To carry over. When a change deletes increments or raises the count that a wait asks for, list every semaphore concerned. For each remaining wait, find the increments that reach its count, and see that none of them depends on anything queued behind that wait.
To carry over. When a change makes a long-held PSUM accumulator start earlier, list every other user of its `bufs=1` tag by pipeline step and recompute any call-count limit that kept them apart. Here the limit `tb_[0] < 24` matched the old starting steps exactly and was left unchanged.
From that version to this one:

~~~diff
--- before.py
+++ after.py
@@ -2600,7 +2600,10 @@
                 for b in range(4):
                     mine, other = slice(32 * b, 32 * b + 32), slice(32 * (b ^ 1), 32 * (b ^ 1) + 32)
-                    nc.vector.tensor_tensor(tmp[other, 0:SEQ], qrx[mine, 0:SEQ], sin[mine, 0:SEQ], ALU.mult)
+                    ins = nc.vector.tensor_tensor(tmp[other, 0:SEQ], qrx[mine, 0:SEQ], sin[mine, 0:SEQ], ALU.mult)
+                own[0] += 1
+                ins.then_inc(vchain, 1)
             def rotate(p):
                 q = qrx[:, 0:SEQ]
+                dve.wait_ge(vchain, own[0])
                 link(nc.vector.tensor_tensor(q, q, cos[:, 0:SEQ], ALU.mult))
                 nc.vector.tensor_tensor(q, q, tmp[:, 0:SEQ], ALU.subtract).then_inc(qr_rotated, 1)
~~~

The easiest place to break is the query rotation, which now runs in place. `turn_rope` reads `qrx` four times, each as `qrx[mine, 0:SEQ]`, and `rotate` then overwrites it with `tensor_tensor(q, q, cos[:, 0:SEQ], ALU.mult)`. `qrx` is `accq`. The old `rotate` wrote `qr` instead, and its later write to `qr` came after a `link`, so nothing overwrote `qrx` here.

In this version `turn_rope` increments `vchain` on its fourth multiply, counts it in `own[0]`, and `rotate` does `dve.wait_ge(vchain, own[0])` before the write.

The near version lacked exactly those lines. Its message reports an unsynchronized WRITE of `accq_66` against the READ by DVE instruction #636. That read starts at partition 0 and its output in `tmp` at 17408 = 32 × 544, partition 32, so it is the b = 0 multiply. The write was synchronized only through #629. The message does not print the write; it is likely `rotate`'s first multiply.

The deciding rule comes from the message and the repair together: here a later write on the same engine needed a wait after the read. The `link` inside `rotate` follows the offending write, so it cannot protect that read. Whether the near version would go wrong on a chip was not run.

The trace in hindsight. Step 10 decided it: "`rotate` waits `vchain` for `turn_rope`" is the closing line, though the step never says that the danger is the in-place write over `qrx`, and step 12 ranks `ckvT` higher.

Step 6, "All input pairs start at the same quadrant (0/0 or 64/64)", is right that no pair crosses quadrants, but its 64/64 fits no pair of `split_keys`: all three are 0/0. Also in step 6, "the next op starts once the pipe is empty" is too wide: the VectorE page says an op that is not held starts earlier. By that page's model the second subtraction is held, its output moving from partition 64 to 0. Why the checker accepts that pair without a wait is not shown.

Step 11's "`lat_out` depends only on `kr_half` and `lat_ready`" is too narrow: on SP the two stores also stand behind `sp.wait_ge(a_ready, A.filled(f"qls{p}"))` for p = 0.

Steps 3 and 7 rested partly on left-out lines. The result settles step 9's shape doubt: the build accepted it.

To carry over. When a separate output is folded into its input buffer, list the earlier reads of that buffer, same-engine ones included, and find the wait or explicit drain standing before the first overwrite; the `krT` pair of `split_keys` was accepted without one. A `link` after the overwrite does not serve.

####

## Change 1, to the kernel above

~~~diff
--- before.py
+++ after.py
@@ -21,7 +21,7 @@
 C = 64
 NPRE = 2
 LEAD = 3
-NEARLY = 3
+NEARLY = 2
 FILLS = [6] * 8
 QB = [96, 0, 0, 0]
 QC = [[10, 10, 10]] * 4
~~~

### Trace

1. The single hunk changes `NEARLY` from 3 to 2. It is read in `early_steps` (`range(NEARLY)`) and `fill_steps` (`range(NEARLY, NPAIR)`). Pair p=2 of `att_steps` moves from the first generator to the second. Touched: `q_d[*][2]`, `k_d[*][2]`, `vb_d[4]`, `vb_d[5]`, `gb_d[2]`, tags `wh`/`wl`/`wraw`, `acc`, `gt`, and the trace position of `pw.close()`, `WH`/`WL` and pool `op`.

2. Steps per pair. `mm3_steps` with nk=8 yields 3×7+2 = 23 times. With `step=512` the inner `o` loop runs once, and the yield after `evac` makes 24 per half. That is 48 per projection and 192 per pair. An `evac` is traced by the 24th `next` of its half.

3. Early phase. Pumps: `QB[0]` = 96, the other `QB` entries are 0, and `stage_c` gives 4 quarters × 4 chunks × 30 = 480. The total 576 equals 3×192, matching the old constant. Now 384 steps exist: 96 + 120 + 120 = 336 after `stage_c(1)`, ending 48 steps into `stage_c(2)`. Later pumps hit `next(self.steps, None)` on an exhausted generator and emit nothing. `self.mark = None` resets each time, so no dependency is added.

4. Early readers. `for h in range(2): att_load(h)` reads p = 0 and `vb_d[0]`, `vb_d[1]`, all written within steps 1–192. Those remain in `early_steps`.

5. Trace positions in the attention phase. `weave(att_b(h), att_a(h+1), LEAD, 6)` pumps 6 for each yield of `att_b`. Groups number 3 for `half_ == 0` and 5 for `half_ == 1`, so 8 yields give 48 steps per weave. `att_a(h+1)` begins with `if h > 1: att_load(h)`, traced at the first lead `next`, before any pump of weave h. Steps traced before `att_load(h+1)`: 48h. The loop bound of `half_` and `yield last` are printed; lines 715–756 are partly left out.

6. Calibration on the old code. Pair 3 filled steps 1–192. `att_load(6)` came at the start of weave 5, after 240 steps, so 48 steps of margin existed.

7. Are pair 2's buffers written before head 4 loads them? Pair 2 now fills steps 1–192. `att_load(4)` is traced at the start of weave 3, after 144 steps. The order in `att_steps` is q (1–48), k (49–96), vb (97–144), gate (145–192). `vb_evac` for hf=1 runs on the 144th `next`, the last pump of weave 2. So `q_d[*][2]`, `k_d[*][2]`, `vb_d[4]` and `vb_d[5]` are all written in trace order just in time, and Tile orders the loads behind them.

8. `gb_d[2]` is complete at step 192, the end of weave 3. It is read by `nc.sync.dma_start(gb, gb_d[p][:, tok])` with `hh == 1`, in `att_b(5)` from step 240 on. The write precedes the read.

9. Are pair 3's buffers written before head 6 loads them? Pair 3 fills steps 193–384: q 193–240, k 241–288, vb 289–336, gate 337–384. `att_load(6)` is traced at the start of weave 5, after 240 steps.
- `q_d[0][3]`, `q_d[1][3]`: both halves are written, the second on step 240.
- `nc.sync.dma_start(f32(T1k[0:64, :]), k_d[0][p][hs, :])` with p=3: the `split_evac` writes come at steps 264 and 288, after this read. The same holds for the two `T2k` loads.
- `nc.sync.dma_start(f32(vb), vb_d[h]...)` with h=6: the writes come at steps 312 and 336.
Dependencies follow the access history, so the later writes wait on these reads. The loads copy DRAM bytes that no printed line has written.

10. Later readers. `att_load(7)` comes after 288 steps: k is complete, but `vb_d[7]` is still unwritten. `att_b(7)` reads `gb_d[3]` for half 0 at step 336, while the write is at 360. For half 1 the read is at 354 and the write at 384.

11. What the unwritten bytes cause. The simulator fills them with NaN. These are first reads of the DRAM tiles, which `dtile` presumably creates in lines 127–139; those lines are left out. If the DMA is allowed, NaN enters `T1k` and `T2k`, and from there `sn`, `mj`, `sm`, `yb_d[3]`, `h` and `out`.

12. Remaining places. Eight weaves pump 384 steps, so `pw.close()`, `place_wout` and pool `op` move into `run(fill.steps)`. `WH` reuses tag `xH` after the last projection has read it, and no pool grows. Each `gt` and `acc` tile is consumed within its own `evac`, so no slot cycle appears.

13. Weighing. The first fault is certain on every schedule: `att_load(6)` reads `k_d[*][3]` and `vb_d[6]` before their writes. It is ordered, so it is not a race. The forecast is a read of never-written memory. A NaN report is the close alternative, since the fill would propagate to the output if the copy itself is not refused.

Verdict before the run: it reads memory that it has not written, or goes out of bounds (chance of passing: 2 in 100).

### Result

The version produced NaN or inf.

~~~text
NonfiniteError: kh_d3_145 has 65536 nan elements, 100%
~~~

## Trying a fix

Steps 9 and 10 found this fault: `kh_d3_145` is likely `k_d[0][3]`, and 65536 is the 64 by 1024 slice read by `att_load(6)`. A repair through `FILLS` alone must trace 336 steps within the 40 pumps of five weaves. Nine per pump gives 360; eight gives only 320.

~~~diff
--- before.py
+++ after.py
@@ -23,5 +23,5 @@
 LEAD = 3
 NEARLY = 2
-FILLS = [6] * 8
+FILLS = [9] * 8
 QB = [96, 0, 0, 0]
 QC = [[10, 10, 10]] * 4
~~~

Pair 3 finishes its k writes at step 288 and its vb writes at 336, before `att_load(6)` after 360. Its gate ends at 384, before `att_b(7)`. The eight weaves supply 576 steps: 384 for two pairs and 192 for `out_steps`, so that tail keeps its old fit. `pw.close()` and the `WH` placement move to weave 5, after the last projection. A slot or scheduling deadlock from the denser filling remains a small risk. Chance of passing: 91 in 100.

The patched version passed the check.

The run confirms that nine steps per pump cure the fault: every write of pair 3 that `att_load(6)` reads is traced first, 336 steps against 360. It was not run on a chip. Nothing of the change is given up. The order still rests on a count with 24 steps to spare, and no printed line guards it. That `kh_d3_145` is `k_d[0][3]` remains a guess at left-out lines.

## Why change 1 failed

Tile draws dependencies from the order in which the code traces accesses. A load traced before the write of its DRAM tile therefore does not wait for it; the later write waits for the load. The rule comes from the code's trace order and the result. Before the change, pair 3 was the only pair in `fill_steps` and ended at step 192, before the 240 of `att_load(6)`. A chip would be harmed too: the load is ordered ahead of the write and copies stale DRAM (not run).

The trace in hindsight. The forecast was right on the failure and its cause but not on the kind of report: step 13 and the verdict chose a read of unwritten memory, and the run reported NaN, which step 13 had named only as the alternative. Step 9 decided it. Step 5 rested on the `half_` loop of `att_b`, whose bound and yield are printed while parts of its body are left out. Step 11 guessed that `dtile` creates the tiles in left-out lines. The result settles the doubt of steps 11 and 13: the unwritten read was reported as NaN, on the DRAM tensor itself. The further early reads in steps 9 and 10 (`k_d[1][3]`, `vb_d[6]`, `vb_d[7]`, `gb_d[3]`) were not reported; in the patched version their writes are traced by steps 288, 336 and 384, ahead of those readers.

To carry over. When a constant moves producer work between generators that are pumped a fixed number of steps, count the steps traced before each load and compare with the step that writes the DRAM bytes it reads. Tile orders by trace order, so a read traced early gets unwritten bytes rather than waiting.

####

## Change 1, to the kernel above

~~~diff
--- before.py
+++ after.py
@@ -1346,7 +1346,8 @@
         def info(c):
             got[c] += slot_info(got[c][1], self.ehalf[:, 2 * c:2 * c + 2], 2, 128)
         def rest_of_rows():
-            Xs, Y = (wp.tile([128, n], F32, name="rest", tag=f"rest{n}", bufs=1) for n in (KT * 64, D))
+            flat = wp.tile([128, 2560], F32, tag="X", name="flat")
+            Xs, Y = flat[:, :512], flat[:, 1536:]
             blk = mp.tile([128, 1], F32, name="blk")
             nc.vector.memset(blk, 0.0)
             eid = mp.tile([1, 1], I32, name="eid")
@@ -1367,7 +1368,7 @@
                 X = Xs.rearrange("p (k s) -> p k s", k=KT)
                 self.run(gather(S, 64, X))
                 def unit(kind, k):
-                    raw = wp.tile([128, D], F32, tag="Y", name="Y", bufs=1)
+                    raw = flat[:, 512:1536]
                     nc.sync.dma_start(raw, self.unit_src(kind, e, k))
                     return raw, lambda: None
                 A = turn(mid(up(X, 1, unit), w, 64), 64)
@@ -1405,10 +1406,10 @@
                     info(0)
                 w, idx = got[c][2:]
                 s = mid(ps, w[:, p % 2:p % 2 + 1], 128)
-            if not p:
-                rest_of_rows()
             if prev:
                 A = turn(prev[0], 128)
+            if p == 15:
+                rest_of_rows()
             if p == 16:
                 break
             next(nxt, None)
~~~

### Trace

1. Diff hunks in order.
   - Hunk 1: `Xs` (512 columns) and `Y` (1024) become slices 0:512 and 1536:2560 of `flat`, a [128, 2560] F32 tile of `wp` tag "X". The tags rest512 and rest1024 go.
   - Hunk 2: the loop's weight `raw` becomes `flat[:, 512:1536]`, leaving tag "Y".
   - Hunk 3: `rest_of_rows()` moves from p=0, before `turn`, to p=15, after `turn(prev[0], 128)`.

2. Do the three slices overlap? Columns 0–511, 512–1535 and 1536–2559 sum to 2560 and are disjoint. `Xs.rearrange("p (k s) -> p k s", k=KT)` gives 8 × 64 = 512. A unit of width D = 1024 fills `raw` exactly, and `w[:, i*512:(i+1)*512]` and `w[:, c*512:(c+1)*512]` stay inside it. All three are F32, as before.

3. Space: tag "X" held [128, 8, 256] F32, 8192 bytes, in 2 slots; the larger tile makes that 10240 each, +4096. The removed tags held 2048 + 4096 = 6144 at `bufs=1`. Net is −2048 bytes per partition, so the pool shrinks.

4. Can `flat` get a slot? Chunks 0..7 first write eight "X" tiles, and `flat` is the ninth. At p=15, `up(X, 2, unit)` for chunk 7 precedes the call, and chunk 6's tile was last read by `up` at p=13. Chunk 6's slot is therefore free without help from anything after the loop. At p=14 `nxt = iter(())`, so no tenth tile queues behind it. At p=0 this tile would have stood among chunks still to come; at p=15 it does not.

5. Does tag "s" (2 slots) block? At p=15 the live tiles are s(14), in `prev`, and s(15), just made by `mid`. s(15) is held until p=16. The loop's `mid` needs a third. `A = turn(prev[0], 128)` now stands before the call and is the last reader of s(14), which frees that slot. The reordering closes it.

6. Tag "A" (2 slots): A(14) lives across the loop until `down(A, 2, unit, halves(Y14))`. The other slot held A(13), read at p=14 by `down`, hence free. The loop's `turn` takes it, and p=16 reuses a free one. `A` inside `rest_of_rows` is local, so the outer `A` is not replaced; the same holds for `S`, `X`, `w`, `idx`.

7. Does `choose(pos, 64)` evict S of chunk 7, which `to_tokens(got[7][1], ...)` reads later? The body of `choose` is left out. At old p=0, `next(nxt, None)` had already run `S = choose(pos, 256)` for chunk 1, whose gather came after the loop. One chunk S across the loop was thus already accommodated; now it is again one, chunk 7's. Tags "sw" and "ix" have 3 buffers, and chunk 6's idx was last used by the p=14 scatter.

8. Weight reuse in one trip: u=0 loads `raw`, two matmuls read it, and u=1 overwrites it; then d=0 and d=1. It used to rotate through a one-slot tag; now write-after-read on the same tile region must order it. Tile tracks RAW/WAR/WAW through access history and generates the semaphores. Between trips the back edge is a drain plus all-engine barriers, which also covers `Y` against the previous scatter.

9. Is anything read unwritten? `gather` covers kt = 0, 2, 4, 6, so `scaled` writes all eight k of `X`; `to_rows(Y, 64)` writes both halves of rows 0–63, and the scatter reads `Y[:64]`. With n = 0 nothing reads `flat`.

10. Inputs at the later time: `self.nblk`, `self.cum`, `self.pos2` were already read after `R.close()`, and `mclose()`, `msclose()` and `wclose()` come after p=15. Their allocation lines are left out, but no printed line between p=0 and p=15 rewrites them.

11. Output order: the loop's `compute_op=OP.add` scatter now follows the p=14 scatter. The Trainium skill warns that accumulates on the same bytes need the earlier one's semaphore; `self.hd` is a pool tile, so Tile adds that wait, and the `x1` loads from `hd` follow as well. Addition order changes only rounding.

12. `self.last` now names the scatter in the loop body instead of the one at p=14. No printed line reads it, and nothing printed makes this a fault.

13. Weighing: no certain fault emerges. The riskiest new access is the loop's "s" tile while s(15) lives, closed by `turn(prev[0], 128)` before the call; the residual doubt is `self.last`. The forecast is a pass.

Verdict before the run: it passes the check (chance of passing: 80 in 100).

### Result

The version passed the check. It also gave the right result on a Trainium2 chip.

####

# [WHAT YOU ARE ASKED TO DO]
Go through the entries above and report each line with the string "overwrites" in it.

# [ANSWER SPACE]
The easiest place to break is the query rotation, which now runs in place. `turn_rope` reads `qrx` four times, each as `qrx[mine, 0:SEQ]`, and `rotate` then overwrites it with `tensor_tensor(q, q, cos[:, 0:SEQ], ALU.mult)`. `qrx` is `accq`. The old `rotate` wrote `qr` instead, and its later write to `qr` came after a `link`, so nothing overwrote `qrx` here.
8. Weight reuse in one trip: u=0 loads `raw`, two matmuls read it, and u=1 overwrites it; then d=0 and d=1. It used to rotate through a one-slot tag; now write-after-read on the same tile region must order it. Tile tracks RAW/WAR/WAW through access history and generates the semaphores. Between trips the back edge is a drain plus all-engine barriers, which also covers `Y` against the previous scatter.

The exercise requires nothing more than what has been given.